── RECORDS ──
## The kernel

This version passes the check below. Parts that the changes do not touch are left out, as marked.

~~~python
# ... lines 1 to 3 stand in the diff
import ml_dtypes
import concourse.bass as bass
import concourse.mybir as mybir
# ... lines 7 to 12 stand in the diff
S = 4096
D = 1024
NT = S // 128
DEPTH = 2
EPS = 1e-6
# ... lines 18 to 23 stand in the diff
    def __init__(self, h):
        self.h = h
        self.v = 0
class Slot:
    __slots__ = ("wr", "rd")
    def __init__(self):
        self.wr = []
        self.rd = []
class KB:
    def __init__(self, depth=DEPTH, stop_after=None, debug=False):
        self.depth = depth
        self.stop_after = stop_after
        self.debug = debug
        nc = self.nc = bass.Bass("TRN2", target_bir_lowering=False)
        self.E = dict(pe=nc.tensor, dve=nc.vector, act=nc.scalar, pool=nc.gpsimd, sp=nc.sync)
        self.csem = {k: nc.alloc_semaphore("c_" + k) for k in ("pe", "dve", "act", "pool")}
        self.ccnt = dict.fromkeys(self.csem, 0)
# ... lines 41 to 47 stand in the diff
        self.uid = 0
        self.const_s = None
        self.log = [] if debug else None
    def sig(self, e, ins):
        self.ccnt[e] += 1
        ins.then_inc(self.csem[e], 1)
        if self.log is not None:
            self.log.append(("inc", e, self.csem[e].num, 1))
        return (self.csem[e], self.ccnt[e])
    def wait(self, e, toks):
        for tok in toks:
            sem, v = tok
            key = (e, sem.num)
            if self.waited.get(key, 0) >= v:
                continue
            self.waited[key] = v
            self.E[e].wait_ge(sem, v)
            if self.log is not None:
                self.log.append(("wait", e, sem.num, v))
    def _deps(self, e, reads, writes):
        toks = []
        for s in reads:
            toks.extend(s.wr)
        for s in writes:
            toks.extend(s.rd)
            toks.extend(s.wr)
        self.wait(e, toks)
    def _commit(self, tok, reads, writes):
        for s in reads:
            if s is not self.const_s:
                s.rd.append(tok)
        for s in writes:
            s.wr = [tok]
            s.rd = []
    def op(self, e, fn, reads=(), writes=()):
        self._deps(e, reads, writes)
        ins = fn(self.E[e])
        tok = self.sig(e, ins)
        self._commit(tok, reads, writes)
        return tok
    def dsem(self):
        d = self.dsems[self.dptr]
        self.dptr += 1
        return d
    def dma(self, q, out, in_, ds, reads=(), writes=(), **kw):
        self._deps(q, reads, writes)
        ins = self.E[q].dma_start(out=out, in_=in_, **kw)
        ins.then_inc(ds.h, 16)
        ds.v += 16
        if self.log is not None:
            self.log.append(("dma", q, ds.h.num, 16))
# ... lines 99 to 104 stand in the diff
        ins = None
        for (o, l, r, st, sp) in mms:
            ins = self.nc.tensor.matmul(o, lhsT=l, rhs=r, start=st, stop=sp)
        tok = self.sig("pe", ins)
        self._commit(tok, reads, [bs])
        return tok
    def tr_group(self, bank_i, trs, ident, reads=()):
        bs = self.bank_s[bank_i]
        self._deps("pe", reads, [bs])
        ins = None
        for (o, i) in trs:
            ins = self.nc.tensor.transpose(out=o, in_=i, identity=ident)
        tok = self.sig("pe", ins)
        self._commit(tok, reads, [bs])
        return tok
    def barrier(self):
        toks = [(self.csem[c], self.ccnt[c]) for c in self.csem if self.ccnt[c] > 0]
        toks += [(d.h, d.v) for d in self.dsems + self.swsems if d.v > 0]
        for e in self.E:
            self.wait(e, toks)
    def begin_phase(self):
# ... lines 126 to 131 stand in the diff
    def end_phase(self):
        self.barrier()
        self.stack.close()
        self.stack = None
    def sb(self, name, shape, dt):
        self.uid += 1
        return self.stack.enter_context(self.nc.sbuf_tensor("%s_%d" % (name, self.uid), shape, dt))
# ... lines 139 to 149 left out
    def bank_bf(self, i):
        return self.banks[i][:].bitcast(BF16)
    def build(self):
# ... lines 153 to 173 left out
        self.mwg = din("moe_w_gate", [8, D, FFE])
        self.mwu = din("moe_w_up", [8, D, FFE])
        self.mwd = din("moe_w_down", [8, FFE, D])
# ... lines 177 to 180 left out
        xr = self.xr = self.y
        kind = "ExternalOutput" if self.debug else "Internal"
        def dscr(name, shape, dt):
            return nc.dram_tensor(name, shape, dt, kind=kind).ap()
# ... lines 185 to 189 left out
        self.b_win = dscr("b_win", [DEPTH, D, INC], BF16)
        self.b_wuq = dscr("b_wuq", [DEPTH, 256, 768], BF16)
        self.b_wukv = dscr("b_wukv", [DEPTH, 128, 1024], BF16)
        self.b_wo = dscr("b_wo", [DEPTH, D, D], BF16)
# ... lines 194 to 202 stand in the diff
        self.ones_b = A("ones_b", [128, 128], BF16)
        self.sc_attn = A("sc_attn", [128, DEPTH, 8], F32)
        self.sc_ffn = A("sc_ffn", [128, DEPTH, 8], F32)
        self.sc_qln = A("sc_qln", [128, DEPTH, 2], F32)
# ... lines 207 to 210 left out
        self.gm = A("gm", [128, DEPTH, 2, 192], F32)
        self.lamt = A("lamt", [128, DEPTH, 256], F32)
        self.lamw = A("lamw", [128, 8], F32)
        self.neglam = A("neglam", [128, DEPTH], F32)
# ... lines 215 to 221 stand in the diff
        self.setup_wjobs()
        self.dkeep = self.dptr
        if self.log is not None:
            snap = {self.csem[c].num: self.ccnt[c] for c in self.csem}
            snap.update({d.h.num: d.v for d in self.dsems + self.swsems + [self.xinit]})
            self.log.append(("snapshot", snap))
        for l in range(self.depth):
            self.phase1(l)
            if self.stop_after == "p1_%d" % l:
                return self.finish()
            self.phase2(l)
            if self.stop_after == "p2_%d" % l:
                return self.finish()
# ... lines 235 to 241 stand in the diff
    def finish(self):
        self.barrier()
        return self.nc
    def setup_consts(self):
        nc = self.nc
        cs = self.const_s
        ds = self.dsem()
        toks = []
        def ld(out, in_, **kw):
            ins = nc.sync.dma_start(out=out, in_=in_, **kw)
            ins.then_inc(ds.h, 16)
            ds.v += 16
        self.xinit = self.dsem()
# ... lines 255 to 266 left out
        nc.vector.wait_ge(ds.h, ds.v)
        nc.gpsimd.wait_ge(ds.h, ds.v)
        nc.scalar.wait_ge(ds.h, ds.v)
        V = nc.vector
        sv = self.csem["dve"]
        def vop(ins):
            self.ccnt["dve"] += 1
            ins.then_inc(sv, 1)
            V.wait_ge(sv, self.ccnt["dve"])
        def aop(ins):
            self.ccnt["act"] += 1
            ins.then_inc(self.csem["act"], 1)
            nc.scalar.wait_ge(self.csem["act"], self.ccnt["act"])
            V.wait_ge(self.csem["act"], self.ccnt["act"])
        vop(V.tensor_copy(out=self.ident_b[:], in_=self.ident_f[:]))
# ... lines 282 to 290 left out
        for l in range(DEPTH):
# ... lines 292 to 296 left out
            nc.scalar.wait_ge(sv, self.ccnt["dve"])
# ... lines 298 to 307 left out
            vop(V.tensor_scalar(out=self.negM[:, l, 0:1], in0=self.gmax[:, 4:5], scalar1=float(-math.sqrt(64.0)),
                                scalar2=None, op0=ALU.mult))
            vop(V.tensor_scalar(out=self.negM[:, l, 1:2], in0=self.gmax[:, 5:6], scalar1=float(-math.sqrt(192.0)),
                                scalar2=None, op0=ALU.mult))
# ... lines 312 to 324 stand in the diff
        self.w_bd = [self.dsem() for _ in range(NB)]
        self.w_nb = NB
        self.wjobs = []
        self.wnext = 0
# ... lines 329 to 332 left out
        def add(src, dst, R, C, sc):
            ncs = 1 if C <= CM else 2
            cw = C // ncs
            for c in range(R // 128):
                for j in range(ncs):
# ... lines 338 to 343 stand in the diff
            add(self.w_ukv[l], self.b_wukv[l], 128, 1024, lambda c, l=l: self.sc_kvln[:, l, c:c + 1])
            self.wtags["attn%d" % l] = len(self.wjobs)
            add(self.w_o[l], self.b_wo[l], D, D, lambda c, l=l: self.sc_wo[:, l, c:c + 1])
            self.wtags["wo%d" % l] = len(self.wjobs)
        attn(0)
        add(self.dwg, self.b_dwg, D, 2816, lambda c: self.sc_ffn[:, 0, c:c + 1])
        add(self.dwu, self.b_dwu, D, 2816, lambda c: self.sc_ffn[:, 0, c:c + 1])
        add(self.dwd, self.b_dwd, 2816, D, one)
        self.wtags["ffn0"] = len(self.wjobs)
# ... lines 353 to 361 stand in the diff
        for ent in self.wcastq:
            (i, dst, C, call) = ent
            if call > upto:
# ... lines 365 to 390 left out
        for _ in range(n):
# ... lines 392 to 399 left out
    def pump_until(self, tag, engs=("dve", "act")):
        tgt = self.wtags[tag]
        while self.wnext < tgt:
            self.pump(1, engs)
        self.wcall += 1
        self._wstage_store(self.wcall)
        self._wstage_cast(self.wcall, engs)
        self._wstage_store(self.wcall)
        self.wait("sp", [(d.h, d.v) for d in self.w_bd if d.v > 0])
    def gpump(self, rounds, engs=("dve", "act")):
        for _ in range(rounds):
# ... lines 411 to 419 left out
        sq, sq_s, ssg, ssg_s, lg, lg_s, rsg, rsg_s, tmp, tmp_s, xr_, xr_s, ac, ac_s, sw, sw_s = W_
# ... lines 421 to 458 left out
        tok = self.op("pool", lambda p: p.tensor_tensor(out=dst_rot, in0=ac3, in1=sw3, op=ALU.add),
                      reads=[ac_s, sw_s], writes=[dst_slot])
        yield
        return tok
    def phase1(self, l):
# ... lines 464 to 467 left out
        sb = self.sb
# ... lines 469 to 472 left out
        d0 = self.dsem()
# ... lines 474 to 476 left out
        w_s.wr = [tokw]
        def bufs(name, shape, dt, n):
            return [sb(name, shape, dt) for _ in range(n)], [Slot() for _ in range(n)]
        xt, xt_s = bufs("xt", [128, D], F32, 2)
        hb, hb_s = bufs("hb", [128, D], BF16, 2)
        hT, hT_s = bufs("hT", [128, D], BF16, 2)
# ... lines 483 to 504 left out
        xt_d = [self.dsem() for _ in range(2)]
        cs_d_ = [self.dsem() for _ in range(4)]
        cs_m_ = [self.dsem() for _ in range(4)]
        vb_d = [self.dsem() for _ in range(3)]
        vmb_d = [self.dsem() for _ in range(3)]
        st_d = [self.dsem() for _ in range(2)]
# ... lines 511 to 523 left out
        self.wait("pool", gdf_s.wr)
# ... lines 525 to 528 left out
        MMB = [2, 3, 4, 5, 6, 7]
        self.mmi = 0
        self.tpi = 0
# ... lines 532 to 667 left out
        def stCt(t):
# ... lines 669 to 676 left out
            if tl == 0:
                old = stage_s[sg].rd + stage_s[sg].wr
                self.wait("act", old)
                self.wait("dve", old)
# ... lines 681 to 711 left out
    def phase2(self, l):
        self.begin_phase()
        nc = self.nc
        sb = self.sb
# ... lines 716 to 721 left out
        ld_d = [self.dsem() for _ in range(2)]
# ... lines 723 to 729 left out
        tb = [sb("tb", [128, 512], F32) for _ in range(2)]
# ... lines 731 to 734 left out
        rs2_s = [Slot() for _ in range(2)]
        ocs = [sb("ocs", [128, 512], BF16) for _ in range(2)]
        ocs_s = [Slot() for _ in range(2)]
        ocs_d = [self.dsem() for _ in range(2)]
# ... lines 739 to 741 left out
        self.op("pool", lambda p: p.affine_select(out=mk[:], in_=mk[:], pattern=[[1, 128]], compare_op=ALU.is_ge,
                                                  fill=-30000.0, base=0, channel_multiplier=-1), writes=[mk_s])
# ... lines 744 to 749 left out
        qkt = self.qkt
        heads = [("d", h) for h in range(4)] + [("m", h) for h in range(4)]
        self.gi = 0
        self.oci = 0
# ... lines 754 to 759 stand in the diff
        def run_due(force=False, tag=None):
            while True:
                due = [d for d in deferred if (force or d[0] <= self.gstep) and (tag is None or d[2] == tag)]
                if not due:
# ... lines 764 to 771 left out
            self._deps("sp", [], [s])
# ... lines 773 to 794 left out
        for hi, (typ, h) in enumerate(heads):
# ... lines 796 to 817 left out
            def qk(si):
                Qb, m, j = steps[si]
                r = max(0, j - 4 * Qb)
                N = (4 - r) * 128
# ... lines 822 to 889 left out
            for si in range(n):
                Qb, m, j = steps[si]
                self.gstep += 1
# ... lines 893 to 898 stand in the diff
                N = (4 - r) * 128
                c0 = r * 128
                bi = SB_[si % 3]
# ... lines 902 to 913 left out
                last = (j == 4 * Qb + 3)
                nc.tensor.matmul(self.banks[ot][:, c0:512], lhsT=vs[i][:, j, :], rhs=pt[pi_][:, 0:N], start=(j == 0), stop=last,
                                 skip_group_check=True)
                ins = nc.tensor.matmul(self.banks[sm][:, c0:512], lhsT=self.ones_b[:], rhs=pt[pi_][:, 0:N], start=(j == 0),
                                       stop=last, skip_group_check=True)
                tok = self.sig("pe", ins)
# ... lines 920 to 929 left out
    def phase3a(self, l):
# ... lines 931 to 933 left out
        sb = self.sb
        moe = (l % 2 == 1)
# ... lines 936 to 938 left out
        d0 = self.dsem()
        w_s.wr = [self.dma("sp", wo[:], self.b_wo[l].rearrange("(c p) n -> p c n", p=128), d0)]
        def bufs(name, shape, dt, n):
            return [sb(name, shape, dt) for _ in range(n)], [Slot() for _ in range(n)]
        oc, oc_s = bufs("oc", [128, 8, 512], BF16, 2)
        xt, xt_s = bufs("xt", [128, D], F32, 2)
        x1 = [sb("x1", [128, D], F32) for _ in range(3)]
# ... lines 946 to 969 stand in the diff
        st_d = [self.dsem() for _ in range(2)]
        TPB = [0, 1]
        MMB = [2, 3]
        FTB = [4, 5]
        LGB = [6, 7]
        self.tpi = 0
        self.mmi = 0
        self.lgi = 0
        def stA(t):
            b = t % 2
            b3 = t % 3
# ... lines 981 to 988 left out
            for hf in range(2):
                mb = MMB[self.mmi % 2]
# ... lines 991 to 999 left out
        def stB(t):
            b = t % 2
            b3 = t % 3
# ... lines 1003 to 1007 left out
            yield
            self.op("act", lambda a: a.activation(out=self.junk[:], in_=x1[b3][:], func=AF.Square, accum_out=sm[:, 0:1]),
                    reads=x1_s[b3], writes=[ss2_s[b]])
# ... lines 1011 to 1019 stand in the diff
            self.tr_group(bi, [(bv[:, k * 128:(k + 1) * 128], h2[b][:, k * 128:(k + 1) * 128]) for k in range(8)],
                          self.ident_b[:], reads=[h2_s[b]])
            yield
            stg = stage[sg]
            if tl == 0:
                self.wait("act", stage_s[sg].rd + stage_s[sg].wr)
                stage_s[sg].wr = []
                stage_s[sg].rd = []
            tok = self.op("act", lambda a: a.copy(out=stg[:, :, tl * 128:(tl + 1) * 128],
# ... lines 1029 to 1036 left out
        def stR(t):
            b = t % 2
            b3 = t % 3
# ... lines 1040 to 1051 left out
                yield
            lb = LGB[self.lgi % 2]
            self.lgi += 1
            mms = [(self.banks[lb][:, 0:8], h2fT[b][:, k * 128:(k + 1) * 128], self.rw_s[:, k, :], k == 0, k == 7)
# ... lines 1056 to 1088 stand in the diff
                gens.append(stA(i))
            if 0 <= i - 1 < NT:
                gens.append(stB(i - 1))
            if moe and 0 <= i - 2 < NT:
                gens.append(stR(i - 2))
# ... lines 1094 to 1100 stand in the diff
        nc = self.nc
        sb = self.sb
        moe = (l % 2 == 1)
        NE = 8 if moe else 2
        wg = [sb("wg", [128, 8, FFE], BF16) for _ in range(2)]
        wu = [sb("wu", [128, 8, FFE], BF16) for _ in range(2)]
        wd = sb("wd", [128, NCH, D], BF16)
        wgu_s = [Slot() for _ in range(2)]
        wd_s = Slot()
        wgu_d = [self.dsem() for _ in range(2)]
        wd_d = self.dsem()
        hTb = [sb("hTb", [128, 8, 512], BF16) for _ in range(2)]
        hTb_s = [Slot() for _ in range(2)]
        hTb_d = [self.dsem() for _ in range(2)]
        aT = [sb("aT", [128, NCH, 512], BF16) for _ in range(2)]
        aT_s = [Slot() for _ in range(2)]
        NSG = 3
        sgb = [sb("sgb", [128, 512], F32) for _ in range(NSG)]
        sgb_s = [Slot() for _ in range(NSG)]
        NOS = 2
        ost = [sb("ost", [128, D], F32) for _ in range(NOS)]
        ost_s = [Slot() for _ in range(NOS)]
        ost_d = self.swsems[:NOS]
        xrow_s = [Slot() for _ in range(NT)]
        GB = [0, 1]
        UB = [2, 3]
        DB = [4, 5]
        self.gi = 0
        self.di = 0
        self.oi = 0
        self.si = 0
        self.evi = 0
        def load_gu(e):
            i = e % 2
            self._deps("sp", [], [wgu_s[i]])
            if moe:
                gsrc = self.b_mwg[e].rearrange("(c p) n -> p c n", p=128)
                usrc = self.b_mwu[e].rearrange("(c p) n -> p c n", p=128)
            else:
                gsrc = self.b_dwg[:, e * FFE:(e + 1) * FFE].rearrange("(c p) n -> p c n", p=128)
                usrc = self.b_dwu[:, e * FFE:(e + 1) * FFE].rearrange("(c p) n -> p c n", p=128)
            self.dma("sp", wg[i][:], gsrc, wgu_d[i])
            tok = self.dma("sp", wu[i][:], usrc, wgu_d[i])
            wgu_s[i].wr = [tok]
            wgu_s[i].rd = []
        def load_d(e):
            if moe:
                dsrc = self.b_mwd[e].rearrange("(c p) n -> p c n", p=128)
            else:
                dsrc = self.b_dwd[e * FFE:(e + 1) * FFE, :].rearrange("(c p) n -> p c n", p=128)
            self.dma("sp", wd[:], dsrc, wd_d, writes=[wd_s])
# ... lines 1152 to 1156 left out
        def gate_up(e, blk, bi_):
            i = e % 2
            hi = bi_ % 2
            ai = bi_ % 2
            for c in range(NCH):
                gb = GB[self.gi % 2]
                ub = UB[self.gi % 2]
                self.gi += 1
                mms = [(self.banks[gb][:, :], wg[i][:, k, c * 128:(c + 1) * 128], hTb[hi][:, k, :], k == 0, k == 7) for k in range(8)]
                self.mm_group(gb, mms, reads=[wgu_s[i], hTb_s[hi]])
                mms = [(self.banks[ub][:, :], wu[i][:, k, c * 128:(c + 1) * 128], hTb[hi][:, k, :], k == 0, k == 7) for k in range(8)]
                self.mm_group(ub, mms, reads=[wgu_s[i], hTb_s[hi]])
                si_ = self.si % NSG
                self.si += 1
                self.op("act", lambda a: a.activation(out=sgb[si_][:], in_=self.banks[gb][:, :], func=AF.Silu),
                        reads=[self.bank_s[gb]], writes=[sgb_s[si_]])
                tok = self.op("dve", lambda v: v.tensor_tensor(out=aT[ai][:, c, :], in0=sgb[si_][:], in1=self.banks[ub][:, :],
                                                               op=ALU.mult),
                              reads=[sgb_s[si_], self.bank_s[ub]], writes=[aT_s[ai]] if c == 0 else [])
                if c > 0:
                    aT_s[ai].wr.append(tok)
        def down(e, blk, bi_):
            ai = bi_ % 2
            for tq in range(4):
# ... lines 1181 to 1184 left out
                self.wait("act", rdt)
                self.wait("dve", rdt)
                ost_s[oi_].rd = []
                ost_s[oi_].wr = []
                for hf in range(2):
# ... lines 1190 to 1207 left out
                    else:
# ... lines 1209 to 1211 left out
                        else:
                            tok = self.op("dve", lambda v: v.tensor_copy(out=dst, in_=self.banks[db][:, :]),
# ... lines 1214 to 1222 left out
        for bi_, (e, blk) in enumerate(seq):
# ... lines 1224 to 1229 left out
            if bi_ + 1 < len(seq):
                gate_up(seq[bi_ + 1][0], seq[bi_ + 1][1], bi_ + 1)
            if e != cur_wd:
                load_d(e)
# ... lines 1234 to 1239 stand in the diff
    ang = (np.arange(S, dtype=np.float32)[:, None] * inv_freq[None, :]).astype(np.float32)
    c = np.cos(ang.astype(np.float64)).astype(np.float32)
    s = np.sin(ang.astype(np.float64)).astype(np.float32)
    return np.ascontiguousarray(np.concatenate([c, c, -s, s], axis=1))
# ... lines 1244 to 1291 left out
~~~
───
EXERCISE OBJECTIVE >>
In the records above, locate the lines holding the word "matmul". Copy each of them.

WRITTEN ANSWER >>
            ins = self.nc.tensor.matmul(o, lhsT=l, rhs=r, start=st, stop=sp)
                nc.tensor.matmul(self.banks[ot][:, c0:512], lhsT=vs[i][:, j, :], rhs=pt[pi_][:, 0:N], start=(j == 0), stop=last,
                ins = nc.tensor.matmul(self.banks[sm][:, c0:512], lhsT=self.ones_b[:], rhs=pt[pi_][:, 0:N], start=(j == 0),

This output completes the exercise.